- _Task instructions_
In the records below, find the line that contains "ROPE_THETA = 10000.0" and the line that contains "return pids[id(eng)]". Set down exactly those lines and every line between them, and nothing more.

--- Source material Enclosed Below ---

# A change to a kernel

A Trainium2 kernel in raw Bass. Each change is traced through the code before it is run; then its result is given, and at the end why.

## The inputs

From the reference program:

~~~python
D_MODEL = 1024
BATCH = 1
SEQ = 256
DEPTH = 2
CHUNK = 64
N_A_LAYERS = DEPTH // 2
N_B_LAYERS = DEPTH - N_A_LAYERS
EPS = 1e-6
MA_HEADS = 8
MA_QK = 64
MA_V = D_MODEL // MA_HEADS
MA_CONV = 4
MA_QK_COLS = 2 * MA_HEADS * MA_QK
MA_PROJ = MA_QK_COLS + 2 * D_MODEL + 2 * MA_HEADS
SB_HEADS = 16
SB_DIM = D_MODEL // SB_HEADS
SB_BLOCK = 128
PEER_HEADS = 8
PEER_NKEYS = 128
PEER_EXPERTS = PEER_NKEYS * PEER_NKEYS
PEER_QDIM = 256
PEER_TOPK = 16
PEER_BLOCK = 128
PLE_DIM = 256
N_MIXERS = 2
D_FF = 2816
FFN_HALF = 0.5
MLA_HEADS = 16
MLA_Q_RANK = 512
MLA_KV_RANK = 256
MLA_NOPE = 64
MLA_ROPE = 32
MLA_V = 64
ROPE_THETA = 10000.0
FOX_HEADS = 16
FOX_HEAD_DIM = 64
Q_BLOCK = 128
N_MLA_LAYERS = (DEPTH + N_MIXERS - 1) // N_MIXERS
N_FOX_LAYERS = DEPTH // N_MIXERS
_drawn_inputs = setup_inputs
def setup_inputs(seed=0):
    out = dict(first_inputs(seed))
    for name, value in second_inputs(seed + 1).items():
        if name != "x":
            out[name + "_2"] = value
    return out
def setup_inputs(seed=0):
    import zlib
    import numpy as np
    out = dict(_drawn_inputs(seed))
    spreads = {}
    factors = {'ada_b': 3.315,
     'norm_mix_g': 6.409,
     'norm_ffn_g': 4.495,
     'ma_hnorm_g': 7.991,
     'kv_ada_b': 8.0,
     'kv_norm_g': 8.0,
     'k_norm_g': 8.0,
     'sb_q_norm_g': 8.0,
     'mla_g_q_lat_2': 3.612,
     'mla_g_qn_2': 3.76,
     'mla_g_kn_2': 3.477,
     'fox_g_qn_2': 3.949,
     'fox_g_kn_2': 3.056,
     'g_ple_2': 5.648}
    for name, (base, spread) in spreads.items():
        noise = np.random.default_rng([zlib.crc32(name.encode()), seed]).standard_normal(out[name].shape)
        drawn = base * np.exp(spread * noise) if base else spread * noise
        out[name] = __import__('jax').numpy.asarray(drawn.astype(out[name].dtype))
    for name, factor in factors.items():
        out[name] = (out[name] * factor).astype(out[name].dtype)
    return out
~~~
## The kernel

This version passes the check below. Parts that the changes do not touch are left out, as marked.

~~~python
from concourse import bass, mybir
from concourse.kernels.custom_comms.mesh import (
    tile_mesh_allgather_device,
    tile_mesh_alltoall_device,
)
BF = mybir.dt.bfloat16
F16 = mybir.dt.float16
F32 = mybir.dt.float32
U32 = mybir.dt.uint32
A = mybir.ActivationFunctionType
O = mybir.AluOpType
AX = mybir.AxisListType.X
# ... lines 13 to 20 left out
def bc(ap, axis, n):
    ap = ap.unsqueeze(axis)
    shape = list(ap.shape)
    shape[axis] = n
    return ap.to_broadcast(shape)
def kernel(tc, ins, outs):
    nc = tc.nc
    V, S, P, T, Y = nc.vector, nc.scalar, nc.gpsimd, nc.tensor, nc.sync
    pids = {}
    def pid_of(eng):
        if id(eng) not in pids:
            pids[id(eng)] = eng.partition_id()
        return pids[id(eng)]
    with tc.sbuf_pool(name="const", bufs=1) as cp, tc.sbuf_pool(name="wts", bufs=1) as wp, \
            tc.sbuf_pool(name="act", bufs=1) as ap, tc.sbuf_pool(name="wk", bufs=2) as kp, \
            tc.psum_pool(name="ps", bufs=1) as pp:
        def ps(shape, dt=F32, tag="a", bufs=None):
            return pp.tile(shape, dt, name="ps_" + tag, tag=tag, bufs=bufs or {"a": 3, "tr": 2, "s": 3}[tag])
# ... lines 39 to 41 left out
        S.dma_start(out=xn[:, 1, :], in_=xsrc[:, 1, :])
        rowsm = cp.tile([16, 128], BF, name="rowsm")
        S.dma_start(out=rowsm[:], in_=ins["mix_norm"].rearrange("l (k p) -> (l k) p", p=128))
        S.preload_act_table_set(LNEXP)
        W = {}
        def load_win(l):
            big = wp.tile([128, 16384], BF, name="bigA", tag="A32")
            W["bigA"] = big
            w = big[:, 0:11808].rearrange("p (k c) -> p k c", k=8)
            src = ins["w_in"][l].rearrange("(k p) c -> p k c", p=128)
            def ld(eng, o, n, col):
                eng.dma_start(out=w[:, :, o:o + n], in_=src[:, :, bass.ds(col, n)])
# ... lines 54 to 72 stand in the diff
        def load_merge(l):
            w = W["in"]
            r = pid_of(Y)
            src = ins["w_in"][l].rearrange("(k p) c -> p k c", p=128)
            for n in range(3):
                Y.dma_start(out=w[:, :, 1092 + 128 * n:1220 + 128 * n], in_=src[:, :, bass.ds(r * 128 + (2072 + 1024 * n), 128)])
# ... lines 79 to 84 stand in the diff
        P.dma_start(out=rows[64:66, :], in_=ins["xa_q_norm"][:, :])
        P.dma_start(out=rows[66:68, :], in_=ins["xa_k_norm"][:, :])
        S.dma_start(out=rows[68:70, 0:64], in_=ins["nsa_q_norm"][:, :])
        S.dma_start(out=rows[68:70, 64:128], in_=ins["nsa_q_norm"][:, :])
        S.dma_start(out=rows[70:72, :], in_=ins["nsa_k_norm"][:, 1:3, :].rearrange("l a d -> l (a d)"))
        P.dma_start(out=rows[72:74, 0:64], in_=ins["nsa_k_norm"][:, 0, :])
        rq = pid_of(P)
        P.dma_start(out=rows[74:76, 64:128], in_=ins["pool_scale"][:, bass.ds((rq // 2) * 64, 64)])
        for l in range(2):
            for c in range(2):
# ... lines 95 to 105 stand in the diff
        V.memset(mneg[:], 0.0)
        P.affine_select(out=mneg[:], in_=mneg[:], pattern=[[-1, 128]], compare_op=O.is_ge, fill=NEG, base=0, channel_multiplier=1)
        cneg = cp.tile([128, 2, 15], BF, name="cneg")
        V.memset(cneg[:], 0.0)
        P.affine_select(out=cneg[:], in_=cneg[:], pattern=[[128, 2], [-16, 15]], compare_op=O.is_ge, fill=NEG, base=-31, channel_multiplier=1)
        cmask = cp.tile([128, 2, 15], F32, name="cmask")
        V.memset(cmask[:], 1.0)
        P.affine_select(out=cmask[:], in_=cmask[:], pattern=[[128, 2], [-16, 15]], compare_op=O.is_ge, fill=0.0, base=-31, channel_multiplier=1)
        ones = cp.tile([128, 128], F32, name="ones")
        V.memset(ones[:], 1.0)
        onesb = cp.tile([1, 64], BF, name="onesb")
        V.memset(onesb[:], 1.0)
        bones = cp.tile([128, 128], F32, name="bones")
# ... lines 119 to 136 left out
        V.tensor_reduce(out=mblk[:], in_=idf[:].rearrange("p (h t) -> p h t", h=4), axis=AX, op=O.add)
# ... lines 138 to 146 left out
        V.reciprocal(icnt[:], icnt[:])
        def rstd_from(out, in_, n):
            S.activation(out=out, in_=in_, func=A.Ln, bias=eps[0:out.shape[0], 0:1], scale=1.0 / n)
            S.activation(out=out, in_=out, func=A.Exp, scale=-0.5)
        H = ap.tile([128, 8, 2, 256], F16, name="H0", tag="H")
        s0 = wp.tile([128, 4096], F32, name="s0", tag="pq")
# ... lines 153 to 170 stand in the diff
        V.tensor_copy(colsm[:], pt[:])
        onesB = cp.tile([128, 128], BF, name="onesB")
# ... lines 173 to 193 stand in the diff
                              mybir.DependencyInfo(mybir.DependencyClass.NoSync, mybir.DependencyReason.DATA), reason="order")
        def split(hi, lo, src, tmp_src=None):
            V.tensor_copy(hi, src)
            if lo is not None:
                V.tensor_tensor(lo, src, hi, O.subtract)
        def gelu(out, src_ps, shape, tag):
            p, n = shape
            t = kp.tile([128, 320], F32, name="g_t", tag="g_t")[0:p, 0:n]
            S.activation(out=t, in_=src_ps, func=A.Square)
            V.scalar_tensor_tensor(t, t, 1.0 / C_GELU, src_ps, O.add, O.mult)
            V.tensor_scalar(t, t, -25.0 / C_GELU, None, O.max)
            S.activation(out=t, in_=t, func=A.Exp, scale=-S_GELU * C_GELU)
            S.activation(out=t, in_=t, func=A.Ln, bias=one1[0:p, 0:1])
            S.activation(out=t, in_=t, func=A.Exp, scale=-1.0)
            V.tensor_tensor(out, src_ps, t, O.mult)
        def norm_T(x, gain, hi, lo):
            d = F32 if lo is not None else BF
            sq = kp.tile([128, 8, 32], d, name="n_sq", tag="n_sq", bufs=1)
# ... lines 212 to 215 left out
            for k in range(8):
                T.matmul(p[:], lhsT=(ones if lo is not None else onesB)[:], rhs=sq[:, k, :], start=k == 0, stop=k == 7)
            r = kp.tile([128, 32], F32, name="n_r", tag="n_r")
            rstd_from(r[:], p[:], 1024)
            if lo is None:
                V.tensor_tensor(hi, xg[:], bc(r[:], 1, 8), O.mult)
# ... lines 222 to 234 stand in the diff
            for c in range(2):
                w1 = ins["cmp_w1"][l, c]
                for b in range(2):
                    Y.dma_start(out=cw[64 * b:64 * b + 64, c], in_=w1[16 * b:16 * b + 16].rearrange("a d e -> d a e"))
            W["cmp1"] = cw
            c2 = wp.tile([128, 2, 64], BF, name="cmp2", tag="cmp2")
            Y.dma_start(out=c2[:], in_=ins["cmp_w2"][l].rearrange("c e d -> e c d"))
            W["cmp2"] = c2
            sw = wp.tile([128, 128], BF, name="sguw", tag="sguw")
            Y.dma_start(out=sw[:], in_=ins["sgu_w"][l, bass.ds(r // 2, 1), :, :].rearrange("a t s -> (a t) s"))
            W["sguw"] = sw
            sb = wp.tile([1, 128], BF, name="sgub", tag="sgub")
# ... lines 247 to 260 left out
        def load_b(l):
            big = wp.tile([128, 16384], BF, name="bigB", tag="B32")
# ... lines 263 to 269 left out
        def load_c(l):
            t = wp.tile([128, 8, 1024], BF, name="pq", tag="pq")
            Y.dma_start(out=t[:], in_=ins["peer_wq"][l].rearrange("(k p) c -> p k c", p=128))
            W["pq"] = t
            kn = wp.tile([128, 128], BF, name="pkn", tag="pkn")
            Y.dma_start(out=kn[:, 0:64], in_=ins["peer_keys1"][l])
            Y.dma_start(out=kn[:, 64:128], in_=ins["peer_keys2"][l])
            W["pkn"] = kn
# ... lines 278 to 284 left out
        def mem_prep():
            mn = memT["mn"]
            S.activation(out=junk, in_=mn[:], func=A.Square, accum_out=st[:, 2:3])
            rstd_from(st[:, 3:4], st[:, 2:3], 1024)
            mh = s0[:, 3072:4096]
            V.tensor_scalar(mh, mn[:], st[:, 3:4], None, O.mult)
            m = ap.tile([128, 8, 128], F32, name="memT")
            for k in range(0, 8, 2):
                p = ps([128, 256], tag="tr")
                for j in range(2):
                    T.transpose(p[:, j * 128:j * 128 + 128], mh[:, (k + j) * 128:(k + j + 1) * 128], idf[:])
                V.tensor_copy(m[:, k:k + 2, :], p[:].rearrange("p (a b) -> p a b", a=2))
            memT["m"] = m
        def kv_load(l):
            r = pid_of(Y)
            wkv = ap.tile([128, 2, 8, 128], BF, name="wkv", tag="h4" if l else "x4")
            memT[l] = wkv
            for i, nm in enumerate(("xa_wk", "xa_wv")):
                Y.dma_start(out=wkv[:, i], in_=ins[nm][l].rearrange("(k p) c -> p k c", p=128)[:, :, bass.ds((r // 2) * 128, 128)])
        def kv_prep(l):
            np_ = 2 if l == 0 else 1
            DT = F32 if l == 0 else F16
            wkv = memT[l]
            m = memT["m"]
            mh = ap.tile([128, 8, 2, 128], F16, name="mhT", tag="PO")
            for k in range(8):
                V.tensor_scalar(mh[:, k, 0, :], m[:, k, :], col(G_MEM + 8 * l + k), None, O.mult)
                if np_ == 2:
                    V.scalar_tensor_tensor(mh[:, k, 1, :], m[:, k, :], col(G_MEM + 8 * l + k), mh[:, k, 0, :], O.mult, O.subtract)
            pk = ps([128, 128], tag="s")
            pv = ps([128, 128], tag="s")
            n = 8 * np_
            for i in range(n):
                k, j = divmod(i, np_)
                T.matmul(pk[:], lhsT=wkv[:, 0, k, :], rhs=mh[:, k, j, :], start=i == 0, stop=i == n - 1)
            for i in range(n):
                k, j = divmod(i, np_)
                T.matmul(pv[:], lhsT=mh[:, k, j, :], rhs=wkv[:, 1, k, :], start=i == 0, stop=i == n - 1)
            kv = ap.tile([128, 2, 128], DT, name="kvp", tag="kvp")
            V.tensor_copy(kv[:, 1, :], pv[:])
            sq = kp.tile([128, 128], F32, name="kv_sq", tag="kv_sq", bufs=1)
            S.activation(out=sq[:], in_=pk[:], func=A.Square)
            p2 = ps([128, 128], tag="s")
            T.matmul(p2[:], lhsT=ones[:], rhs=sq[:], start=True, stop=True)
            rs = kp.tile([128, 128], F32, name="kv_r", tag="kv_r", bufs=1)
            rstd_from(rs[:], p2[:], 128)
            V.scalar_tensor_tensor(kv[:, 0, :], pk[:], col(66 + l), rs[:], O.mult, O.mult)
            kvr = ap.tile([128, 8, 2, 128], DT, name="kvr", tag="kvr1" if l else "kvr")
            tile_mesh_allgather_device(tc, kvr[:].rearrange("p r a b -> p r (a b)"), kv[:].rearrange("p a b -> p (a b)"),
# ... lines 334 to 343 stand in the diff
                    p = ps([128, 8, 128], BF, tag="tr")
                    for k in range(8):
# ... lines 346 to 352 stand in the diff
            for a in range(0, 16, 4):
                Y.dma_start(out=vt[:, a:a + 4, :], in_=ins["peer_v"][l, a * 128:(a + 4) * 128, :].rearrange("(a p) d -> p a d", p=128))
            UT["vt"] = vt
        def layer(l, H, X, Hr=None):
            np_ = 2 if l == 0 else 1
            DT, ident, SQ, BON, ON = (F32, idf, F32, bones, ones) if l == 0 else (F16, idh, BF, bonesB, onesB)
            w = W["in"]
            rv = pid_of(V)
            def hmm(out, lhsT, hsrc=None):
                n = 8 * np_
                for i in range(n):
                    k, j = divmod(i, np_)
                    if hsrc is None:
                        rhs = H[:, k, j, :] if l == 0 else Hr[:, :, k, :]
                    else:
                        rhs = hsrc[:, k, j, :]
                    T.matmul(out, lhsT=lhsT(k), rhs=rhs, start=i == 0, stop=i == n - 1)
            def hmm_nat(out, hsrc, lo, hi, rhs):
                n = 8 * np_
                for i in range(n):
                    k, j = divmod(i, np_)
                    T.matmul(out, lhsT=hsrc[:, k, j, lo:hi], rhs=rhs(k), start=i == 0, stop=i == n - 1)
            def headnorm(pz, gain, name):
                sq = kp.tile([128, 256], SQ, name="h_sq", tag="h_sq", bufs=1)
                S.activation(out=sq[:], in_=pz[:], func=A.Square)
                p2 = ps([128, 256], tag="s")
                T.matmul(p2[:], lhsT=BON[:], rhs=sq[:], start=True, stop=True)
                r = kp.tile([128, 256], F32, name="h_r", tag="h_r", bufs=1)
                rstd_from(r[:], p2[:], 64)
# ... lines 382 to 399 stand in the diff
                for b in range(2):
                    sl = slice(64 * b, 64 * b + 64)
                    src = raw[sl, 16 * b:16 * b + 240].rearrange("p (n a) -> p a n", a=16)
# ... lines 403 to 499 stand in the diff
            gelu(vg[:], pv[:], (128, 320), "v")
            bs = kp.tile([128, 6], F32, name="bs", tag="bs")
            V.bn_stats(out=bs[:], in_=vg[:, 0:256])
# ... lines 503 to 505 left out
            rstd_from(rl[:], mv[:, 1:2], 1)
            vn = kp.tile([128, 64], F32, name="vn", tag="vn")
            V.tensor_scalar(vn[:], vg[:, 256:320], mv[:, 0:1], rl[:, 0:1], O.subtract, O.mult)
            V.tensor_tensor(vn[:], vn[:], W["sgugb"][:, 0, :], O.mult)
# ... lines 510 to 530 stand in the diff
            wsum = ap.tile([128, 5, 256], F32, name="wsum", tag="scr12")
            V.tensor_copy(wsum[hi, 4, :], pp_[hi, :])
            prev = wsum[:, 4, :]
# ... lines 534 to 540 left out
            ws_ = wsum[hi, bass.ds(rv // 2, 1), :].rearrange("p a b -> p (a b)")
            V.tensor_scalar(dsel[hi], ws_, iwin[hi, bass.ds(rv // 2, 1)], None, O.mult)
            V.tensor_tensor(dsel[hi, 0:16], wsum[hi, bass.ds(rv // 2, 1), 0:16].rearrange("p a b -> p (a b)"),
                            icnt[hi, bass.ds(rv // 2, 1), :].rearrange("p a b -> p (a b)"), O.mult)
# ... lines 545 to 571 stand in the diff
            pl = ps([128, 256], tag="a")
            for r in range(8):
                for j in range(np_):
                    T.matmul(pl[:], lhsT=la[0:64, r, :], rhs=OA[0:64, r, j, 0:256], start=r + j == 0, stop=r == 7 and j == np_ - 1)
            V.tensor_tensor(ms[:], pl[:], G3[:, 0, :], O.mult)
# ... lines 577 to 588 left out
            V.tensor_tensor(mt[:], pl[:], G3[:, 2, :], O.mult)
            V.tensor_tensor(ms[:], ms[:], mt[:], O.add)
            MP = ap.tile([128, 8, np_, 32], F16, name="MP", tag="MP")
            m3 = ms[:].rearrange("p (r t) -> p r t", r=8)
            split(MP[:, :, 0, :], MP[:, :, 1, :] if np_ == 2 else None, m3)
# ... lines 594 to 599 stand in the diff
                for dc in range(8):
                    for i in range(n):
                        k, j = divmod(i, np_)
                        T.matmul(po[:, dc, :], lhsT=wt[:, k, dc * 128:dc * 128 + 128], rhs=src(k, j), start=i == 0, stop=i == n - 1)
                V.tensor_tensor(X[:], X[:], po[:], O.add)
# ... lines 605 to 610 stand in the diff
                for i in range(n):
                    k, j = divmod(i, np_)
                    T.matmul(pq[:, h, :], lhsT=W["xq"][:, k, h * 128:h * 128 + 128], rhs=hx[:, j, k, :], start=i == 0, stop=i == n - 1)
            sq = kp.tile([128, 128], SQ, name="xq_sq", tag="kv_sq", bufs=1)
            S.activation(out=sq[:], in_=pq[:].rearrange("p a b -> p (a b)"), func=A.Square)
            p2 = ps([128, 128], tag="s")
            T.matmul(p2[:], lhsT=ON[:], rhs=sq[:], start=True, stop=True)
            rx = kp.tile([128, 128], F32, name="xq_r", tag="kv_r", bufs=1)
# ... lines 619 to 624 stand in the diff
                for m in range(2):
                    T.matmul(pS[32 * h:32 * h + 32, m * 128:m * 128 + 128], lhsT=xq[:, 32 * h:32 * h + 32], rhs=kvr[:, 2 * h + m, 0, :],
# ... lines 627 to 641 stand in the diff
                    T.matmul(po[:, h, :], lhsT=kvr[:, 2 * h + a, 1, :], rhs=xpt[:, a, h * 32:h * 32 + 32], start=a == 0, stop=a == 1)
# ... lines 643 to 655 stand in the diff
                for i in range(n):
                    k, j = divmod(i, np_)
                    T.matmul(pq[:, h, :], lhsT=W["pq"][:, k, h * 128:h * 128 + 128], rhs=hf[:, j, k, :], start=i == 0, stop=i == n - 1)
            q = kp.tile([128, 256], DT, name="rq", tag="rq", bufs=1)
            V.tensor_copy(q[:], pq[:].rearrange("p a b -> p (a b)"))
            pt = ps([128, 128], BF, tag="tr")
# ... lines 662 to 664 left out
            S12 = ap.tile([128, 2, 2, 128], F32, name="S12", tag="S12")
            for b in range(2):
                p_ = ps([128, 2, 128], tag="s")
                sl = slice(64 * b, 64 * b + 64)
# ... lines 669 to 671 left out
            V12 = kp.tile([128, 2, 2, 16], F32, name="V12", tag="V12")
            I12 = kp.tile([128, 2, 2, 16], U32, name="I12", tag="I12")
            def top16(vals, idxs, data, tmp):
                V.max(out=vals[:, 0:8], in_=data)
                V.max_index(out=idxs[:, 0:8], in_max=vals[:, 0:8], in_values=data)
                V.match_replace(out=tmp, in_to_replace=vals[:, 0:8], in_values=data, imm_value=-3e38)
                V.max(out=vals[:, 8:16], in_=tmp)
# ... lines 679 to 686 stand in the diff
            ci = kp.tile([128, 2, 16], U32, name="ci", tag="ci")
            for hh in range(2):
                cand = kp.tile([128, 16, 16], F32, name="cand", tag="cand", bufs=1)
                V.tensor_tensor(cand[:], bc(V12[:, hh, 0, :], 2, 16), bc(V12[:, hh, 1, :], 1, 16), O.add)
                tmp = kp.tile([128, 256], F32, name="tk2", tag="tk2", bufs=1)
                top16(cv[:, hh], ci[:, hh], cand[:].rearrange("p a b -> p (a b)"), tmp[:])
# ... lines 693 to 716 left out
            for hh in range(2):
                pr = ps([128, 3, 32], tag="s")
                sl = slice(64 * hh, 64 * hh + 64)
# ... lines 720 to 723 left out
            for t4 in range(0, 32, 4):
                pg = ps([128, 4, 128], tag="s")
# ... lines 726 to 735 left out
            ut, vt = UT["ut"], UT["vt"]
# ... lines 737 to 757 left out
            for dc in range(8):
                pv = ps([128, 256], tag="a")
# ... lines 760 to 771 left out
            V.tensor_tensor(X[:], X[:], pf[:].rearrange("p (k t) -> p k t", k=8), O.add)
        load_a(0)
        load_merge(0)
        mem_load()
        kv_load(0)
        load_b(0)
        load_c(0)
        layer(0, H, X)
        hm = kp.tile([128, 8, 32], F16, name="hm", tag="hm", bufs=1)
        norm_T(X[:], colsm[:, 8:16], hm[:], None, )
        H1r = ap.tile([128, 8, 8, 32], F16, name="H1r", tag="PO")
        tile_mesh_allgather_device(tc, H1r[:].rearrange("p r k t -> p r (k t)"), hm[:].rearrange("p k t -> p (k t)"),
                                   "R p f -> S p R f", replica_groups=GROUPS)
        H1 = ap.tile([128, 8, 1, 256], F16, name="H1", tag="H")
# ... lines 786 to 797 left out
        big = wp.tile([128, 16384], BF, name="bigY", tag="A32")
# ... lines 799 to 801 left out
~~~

--- End of Enclosed Source material ---

- _Problem solution_
ROPE_THETA = 10000.0
FOX_HEADS = 16
FOX_HEAD_DIM = 64
Q_BLOCK = 128
N_MLA_LAYERS = (DEPTH + N_MIXERS - 1) // N_MIXERS
N_FOX_LAYERS = DEPTH // N_MIXERS
_drawn_inputs = setup_inputs
def setup_inputs(seed=0):
    out = dict(first_inputs(seed))
    for name, value in second_inputs(seed + 1).items():
        if name != "x":
            out[name + "_2"] = value
    return out
def setup_inputs(seed=0):
    import zlib
    import numpy as np
    out = dict(_drawn_inputs(seed))
    spreads = {}
    factors = {'ada_b': 3.315,
     'norm_mix_g': 6.409,
     'norm_ffn_g': 4.495,
     'ma_hnorm_g': 7.991,
     'kv_ada_b': 8.0,
     'kv_norm_g': 8.0,
     'k_norm_g': 8.0,
     'sb_q_norm_g': 8.0,
     'mla_g_q_lat_2': 3.612,
     'mla_g_qn_2': 3.76,
     'mla_g_kn_2': 3.477,
     'fox_g_qn_2': 3.949,
     'fox_g_kn_2': 3.056,
     'g_ple_2': 5.648}
    for name, (base, spread) in spreads.items():
        noise = np.random.default_rng([zlib.crc32(name.encode()), seed]).standard_normal(out[name].shape)
        drawn = base * np.exp(spread * noise) if base else spread * noise
        out[name] = __import__('jax').numpy.asarray(drawn.astype(out[name].dtype))
    for name, factor in factors.items():
        out[name] = (out[name] * factor).astype(out[name].dtype)
    return out
~~~
## The kernel

This version passes the check below. Parts that the changes do not touch are left out, as marked.

~~~python
from concourse import bass, mybir
from concourse.kernels.custom_comms.mesh import (
    tile_mesh_allgather_device,
    tile_mesh_alltoall_device,
)
BF = mybir.dt.bfloat16
F16 = mybir.dt.float16
F32 = mybir.dt.float32
U32 = mybir.dt.uint32
A = mybir.ActivationFunctionType
O = mybir.AluOpType
AX = mybir.AxisListType.X
# ... lines 13 to 20 left out
def bc(ap, axis, n):
    ap = ap.unsqueeze(axis)
    shape = list(ap.shape)
    shape[axis] = n
    return ap.to_broadcast(shape)
def kernel(tc, ins, outs):
    nc = tc.nc
    V, S, P, T, Y = nc.vector, nc.scalar, nc.gpsimd, nc.tensor, nc.sync
    pids = {}
    def pid_of(eng):
        if id(eng) not in pids:
            pids[id(eng)] = eng.partition_id()
        return pids[id(eng)]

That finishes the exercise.